Listed records: Begin
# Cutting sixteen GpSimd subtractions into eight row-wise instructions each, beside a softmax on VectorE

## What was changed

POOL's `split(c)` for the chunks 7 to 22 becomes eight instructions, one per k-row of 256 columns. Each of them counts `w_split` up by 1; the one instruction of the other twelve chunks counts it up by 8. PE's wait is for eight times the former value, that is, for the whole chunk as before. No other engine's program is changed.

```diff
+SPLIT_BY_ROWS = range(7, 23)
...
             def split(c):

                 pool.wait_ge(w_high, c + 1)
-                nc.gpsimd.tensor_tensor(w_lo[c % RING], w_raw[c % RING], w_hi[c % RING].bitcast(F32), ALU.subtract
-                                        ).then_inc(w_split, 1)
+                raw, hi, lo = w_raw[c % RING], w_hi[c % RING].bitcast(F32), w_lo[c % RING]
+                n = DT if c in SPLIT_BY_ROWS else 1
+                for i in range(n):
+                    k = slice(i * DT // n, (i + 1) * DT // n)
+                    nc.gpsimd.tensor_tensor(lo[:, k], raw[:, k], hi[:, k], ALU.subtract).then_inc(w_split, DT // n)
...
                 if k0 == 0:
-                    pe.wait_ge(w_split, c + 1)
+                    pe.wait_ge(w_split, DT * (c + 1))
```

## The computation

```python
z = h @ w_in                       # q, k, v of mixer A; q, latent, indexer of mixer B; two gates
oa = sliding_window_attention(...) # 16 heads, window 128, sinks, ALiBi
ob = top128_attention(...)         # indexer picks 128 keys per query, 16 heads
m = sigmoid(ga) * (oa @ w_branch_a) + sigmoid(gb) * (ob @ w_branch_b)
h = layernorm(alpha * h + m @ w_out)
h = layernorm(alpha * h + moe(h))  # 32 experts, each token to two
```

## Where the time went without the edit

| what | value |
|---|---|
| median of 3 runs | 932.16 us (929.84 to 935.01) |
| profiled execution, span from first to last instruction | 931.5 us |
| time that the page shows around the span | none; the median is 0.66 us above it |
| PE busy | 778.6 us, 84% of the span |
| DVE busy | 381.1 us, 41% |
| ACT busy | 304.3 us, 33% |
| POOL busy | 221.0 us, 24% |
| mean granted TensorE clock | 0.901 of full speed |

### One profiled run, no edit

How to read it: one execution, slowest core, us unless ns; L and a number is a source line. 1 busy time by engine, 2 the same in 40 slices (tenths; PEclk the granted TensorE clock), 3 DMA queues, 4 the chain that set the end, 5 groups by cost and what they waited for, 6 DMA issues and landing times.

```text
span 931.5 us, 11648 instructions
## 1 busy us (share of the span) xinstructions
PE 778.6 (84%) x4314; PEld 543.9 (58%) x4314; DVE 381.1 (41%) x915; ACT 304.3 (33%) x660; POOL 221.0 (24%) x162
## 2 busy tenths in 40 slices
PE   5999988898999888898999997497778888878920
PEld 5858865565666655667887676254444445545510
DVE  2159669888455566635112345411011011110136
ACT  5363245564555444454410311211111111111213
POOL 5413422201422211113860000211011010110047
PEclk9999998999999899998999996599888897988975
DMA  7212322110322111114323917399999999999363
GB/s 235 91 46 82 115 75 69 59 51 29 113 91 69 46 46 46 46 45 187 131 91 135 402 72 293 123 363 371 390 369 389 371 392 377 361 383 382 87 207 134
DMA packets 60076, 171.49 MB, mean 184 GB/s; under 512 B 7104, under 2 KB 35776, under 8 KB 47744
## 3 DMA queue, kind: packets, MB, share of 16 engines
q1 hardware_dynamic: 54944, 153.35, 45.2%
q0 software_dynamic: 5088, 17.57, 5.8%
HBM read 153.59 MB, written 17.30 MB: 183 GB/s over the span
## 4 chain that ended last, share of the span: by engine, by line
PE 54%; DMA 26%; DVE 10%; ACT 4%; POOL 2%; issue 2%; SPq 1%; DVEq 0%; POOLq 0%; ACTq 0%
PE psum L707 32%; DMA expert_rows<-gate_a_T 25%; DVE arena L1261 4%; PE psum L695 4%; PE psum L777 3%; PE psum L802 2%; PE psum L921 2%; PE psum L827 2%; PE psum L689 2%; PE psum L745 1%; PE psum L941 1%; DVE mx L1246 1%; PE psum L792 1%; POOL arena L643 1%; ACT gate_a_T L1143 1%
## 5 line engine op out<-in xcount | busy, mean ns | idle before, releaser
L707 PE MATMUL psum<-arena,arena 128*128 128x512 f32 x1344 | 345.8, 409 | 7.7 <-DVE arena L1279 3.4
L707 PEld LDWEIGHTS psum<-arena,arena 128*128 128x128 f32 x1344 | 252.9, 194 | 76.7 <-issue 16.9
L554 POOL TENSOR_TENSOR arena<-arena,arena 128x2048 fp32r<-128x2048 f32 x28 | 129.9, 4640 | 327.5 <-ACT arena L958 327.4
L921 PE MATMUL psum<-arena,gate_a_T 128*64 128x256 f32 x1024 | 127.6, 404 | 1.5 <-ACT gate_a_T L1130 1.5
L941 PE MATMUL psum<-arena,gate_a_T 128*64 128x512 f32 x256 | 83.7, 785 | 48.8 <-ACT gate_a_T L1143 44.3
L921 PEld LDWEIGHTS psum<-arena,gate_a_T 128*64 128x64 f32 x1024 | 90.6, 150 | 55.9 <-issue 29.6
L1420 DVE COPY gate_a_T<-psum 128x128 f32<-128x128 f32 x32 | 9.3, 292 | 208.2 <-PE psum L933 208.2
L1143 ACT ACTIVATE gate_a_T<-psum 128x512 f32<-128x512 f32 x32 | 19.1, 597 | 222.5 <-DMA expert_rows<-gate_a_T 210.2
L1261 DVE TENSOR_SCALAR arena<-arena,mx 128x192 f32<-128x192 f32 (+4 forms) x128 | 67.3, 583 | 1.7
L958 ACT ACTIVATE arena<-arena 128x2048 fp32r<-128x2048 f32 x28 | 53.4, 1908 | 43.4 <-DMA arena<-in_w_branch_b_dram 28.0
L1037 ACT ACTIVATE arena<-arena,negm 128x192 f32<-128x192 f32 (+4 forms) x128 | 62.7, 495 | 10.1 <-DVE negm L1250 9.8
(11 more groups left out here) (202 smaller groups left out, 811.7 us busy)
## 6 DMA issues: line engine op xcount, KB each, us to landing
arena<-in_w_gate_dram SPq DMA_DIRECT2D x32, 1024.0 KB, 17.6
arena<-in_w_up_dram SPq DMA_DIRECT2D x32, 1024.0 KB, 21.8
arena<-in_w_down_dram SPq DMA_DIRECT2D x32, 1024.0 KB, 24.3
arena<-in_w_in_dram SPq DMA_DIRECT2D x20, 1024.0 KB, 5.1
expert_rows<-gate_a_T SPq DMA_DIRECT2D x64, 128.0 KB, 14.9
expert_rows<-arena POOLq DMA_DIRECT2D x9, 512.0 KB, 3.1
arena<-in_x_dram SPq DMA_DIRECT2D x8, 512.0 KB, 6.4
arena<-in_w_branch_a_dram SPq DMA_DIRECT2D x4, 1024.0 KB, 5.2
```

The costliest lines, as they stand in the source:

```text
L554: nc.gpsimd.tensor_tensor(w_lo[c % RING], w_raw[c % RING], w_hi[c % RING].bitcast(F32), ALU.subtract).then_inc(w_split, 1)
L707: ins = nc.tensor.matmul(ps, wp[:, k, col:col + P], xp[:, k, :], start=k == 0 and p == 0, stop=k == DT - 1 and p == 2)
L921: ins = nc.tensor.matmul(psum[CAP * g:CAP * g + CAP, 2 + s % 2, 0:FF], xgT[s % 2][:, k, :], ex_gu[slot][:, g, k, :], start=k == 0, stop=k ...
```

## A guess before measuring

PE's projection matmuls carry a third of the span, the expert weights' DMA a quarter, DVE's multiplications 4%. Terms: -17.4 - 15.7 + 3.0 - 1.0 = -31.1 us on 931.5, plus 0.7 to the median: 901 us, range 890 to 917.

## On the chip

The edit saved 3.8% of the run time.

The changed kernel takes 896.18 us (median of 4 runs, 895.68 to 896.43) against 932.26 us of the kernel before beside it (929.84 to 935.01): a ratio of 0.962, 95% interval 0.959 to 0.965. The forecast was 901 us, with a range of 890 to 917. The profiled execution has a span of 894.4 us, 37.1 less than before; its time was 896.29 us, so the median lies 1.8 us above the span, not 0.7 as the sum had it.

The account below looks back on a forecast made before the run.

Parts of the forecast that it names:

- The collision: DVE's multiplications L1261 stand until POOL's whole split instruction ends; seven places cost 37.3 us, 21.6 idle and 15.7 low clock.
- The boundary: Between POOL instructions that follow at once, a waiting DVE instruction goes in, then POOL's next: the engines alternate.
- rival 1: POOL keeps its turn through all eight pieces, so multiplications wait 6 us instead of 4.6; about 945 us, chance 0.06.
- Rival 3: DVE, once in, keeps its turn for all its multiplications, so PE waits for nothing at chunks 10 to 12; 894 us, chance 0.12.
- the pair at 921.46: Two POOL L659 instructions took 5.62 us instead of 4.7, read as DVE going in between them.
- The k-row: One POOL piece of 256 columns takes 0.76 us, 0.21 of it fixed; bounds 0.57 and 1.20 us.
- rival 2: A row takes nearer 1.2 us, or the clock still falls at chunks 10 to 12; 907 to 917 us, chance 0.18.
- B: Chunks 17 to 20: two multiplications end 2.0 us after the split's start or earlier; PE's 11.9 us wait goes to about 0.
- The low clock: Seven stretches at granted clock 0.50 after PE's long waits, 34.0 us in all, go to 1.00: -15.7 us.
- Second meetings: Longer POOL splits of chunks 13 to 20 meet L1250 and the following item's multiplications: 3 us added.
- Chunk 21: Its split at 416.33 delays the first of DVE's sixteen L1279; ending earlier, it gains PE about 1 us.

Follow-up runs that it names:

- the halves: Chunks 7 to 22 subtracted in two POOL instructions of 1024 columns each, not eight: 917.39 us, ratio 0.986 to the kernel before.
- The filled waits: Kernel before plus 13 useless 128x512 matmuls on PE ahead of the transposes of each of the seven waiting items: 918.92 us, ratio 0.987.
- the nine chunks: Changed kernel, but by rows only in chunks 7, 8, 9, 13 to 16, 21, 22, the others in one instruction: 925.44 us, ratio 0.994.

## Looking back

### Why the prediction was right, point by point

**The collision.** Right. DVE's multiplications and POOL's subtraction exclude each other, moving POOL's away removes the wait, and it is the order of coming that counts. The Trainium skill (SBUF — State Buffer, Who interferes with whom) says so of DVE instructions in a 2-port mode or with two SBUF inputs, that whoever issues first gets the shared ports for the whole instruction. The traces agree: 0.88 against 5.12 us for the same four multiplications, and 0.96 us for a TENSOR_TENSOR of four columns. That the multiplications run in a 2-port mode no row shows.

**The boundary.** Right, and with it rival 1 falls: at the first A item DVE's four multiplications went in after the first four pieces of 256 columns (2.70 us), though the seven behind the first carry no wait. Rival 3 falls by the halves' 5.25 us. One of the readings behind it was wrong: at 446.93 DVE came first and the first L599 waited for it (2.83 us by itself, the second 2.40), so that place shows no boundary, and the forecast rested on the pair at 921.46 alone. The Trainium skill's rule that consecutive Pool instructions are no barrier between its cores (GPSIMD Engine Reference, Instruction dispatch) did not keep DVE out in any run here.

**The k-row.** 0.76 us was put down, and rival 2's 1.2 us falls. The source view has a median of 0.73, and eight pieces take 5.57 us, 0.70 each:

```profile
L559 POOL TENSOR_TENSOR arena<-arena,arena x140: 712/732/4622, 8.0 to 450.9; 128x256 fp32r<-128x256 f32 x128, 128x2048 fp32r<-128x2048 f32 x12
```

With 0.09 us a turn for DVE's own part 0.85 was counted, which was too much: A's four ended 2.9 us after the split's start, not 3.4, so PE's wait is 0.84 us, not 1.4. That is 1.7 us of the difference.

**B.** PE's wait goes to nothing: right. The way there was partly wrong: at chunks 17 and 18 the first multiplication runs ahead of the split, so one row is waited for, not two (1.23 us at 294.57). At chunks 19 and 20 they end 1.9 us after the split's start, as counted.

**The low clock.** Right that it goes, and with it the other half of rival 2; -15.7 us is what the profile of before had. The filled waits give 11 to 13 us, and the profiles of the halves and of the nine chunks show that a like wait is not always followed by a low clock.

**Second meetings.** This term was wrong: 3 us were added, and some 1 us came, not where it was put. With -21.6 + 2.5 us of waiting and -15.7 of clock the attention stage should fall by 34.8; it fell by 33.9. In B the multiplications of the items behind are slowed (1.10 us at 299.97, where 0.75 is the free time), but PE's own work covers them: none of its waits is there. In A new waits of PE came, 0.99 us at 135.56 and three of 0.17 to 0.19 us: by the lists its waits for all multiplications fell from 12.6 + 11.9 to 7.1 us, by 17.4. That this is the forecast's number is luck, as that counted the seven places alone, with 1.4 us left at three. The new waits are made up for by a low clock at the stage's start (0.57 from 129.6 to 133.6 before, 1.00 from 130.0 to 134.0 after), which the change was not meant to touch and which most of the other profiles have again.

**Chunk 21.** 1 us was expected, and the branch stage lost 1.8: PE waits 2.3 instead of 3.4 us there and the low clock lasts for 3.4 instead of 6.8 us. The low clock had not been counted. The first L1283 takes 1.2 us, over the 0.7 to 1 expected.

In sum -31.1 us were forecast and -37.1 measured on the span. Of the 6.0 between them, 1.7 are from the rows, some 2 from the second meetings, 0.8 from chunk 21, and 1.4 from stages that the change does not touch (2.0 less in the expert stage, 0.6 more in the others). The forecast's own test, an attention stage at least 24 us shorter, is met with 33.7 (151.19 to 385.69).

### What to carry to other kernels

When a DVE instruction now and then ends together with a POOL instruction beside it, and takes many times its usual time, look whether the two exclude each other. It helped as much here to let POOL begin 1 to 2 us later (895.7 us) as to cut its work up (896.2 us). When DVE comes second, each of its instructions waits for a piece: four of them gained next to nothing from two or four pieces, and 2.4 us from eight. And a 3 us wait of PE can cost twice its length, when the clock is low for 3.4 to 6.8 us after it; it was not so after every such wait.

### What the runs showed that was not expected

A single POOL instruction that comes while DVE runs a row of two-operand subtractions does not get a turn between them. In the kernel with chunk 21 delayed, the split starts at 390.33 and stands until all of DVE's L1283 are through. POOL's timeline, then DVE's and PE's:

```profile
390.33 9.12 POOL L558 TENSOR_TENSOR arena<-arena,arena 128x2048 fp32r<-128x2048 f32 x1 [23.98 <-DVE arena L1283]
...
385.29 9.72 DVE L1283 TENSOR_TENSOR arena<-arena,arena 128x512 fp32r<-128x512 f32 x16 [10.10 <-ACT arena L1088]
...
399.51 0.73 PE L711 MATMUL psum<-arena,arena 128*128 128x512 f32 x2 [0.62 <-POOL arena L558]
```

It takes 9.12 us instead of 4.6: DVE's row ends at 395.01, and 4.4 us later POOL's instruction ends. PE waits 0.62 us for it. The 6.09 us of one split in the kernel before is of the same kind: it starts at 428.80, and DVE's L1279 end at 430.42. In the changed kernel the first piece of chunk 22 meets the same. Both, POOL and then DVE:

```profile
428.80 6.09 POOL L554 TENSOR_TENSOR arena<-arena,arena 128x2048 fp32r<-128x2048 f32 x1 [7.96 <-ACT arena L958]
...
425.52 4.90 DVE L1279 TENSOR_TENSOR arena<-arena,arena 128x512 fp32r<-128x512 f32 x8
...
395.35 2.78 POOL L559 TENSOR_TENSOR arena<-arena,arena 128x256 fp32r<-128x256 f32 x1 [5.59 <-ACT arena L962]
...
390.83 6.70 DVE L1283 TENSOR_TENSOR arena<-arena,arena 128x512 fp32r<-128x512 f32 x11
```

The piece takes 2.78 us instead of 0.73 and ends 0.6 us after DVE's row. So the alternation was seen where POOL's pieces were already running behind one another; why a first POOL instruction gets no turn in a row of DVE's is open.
Listed records: End
Task: Exactly as written, reproduce the lines of the data above from the first line through the line where "## What was changed" appears.

Written answer:
# Cutting sixteen GpSimd subtractions into eight row-wise instructions each, beside a softmax on VectorE

## What was changed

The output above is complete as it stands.